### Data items
+++++
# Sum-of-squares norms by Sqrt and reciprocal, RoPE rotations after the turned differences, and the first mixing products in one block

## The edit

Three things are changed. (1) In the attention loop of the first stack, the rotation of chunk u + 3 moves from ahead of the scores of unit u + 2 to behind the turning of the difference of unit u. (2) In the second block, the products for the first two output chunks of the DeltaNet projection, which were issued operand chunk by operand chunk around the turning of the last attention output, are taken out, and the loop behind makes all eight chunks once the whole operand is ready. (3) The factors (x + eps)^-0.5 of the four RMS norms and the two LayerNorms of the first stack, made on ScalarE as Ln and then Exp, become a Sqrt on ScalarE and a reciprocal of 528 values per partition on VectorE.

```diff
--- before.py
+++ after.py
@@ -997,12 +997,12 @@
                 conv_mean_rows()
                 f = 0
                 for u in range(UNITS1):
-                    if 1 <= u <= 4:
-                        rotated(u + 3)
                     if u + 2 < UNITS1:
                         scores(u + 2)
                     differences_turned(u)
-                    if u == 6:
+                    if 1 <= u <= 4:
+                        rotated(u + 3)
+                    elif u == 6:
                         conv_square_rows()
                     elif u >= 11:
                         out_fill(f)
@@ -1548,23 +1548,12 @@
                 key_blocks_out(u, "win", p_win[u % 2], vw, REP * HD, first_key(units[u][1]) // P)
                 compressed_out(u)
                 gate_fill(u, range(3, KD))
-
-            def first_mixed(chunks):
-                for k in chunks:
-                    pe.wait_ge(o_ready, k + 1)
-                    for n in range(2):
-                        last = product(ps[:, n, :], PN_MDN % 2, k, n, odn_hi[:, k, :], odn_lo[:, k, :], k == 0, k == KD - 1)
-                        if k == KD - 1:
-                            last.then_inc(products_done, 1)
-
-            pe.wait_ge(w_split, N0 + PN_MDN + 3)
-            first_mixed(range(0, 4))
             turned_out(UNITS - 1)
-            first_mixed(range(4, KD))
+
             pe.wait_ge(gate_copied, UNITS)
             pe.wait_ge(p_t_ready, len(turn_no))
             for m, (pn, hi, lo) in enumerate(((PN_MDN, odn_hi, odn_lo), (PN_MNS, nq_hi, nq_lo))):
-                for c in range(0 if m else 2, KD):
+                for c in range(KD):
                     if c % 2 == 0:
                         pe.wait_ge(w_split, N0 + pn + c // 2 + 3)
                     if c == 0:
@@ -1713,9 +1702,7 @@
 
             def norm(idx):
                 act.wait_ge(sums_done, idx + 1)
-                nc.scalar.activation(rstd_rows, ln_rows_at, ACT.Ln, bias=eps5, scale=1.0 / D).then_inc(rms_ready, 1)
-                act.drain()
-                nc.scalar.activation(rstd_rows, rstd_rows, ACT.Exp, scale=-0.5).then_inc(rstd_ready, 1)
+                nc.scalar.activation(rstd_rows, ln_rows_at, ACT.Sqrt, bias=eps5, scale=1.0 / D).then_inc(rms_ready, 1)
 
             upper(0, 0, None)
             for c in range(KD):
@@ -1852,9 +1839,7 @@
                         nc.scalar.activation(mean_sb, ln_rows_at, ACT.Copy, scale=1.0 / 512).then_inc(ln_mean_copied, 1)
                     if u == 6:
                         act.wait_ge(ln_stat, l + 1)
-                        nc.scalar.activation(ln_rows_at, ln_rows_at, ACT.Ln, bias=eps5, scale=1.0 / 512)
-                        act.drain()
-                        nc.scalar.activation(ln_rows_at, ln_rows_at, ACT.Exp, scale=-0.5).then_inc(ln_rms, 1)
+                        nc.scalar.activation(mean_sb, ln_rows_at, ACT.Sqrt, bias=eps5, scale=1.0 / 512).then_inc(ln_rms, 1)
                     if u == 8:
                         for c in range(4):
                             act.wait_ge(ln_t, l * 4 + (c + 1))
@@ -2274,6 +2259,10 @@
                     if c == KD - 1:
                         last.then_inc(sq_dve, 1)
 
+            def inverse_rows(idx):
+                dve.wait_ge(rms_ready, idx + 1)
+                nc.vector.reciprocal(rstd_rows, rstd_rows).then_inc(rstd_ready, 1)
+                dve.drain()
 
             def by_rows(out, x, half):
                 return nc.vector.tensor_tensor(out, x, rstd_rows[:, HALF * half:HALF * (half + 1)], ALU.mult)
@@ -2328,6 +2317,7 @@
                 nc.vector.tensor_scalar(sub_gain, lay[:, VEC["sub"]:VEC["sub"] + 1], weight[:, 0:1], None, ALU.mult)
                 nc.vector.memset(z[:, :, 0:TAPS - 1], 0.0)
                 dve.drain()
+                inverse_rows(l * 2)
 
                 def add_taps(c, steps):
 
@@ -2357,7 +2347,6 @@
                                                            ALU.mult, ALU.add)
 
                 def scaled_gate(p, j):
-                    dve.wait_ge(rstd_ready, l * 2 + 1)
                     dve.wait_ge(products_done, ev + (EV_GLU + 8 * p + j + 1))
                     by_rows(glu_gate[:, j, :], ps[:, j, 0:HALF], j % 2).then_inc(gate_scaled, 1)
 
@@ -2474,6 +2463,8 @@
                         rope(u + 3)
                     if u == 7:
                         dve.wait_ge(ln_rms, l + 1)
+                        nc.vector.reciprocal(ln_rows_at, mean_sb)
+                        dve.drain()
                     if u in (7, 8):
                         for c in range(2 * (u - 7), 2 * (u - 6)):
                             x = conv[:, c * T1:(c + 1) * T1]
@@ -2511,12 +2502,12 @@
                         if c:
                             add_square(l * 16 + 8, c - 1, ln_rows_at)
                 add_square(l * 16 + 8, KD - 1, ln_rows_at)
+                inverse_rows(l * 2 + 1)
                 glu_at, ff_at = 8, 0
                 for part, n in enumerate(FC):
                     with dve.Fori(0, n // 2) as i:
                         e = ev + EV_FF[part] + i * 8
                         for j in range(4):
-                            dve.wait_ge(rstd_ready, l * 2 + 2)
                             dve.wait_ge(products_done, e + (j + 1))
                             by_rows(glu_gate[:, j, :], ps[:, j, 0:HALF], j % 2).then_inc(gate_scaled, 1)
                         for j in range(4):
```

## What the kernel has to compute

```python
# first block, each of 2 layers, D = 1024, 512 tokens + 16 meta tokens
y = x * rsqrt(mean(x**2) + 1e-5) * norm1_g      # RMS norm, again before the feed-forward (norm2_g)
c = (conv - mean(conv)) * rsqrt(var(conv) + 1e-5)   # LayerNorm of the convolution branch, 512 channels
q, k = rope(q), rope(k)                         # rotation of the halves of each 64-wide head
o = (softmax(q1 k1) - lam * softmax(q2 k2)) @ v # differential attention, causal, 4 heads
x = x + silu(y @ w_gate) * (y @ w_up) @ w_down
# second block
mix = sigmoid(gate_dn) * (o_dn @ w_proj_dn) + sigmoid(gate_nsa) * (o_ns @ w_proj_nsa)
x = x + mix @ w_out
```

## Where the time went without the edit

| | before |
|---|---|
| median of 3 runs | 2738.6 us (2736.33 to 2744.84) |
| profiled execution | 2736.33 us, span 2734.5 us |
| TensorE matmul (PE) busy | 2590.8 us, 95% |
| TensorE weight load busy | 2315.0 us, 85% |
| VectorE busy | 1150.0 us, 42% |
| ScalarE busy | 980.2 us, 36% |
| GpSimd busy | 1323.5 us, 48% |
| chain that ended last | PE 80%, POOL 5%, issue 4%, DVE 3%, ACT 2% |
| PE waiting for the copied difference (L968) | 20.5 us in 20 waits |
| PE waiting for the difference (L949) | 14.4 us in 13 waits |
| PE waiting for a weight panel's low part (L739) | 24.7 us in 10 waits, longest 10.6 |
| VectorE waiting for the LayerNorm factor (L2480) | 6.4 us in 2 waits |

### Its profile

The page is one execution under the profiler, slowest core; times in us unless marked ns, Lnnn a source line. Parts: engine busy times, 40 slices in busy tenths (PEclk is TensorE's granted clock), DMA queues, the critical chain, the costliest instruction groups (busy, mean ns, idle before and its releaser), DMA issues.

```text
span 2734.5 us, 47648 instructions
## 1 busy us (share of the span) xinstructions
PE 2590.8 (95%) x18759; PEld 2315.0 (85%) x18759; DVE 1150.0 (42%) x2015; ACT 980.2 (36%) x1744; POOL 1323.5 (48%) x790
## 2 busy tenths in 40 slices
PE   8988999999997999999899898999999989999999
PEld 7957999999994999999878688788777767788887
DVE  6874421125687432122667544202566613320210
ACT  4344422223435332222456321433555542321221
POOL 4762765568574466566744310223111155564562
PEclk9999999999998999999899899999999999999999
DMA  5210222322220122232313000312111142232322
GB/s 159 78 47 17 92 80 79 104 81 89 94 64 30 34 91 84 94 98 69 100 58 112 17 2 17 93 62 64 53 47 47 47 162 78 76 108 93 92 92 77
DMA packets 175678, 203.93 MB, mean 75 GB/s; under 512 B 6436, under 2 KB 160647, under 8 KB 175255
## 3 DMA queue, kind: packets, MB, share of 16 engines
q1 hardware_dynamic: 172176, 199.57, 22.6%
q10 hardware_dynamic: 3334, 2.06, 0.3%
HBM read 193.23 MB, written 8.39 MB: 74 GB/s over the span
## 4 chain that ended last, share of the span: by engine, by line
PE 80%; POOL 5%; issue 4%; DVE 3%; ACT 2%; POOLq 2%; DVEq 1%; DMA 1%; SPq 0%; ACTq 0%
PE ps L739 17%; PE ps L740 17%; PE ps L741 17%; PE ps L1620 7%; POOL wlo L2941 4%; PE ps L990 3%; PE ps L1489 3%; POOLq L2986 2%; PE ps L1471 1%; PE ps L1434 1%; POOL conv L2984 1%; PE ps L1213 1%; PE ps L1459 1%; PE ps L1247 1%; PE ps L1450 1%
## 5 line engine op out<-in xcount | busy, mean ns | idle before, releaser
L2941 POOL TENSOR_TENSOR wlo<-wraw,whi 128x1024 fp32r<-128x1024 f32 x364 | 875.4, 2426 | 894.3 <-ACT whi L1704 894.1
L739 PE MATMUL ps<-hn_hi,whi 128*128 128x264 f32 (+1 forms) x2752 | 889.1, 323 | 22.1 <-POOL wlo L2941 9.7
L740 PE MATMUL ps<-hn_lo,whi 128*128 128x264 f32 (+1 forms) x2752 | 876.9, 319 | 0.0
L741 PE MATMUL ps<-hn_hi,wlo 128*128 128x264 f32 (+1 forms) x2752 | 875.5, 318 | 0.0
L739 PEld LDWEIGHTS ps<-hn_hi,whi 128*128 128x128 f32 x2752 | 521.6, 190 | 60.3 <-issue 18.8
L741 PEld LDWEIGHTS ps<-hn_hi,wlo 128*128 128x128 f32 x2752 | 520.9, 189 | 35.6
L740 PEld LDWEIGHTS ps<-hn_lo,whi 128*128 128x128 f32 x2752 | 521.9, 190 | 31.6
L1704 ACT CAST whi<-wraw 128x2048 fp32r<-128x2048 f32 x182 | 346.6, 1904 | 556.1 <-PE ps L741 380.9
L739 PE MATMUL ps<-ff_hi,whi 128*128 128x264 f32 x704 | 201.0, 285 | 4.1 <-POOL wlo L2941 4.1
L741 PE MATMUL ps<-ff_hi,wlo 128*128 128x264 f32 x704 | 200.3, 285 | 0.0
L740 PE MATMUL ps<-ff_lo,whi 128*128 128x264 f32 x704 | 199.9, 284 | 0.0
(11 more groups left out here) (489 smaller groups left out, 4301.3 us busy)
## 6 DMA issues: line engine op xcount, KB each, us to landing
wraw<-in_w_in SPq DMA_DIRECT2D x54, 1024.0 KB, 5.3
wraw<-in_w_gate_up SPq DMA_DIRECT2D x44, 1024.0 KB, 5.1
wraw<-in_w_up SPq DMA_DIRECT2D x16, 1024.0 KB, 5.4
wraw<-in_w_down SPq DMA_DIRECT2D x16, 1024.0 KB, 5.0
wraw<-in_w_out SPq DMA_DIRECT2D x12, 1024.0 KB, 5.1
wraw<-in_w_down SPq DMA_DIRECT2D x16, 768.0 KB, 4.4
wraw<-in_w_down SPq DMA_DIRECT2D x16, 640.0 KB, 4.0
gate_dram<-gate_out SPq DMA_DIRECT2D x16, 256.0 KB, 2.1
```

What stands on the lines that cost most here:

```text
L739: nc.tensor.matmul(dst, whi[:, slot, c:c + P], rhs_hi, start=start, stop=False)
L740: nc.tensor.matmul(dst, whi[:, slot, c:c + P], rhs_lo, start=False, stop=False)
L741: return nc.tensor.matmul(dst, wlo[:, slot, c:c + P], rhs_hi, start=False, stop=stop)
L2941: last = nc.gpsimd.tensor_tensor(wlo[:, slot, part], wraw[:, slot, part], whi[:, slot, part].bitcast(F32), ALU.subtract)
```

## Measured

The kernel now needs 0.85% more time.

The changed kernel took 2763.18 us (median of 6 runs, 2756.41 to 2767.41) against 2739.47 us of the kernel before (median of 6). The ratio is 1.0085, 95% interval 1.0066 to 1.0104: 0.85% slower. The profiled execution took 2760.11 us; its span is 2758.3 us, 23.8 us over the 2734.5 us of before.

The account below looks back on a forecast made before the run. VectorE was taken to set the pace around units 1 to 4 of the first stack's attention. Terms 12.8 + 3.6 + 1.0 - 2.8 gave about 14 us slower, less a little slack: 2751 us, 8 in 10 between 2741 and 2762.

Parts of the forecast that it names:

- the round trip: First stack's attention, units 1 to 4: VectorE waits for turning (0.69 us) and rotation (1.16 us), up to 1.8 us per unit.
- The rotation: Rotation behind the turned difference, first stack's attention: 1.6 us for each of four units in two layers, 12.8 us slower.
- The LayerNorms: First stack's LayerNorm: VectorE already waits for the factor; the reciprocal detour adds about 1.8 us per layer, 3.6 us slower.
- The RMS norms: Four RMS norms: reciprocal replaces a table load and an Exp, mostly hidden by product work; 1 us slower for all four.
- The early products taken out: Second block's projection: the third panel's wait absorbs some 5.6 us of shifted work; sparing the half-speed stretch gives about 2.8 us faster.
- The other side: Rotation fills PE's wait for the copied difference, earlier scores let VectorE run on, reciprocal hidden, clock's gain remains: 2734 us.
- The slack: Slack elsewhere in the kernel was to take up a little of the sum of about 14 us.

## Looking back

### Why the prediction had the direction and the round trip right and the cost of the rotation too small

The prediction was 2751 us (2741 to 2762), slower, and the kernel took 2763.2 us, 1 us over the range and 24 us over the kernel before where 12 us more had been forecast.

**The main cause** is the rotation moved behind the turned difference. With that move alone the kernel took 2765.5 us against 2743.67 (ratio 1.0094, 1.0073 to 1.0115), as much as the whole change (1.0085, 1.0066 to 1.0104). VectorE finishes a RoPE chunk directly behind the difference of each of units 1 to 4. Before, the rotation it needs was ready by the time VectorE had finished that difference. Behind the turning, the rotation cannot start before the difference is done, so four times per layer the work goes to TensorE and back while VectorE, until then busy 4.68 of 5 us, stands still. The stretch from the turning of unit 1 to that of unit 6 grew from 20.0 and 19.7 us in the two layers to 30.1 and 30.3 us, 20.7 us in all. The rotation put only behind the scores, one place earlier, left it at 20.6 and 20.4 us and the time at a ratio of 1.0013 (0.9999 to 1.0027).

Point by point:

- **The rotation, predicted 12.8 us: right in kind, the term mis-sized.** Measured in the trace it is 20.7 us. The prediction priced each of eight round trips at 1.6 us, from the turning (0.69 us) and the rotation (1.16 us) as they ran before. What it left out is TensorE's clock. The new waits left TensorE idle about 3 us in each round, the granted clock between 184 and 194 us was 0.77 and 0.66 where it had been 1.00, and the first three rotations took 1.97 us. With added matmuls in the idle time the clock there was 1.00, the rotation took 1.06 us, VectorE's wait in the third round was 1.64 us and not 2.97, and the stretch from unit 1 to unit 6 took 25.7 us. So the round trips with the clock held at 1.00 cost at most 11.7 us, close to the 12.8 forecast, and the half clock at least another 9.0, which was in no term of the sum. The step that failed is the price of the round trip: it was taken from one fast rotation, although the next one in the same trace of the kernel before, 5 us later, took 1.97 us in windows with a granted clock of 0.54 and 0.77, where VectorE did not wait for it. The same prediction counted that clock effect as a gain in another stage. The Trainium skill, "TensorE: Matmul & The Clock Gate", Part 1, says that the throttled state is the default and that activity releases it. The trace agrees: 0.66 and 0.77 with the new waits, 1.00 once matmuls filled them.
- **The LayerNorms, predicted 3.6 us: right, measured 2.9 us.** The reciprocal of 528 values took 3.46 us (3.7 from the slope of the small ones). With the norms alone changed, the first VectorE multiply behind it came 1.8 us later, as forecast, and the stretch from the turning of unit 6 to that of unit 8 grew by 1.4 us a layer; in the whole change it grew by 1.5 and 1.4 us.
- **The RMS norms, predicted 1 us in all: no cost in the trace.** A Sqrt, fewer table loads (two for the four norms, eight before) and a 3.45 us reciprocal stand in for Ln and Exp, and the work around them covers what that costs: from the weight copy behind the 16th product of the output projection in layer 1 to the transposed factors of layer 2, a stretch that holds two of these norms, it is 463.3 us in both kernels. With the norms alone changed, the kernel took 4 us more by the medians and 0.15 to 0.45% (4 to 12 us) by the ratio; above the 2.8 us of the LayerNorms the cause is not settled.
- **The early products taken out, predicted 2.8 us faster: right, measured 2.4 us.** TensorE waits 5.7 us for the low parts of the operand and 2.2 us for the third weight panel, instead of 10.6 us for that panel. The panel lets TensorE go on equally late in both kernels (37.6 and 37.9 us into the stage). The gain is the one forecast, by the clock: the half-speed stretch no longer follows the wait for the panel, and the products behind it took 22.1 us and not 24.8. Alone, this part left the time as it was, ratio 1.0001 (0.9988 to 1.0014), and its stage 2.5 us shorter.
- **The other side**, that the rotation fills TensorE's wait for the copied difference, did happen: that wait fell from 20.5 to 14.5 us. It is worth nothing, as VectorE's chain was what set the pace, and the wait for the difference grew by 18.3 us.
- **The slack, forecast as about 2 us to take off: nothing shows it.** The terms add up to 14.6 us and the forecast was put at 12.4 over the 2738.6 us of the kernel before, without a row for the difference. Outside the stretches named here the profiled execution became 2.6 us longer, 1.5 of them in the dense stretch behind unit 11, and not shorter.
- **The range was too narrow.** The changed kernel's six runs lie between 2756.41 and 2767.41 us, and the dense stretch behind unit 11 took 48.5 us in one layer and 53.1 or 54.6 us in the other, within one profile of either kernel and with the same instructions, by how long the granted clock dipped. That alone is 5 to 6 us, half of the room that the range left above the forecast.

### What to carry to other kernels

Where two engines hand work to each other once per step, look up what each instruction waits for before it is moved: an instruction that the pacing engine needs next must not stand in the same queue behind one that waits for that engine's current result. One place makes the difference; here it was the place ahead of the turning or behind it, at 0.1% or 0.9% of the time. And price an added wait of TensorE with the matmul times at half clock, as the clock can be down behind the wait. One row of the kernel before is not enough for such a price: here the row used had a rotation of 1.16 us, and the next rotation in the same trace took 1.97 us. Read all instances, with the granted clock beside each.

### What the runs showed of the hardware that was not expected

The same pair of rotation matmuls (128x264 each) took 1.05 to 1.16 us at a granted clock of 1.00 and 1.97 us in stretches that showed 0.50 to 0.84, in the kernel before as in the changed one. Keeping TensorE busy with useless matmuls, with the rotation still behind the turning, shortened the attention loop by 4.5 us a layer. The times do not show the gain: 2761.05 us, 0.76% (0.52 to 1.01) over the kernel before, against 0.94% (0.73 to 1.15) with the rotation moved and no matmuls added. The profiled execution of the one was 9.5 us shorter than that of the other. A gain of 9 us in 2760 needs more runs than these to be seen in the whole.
+++++
Lines above that contain the string "releaser" make up the answer.

The page is one execution under the profiler, slowest core; times in us unless marked ns, Lnnn a source line. Parts: engine busy times, 40 slices in busy tenths (PEclk is TensorE's granted clock), DMA queues, the critical chain, the costliest instruction groups (busy, mean ns, idle before and its releaser), DMA issues.
## 5 line engine op out<-in xcount | busy, mean ns | idle before, releaser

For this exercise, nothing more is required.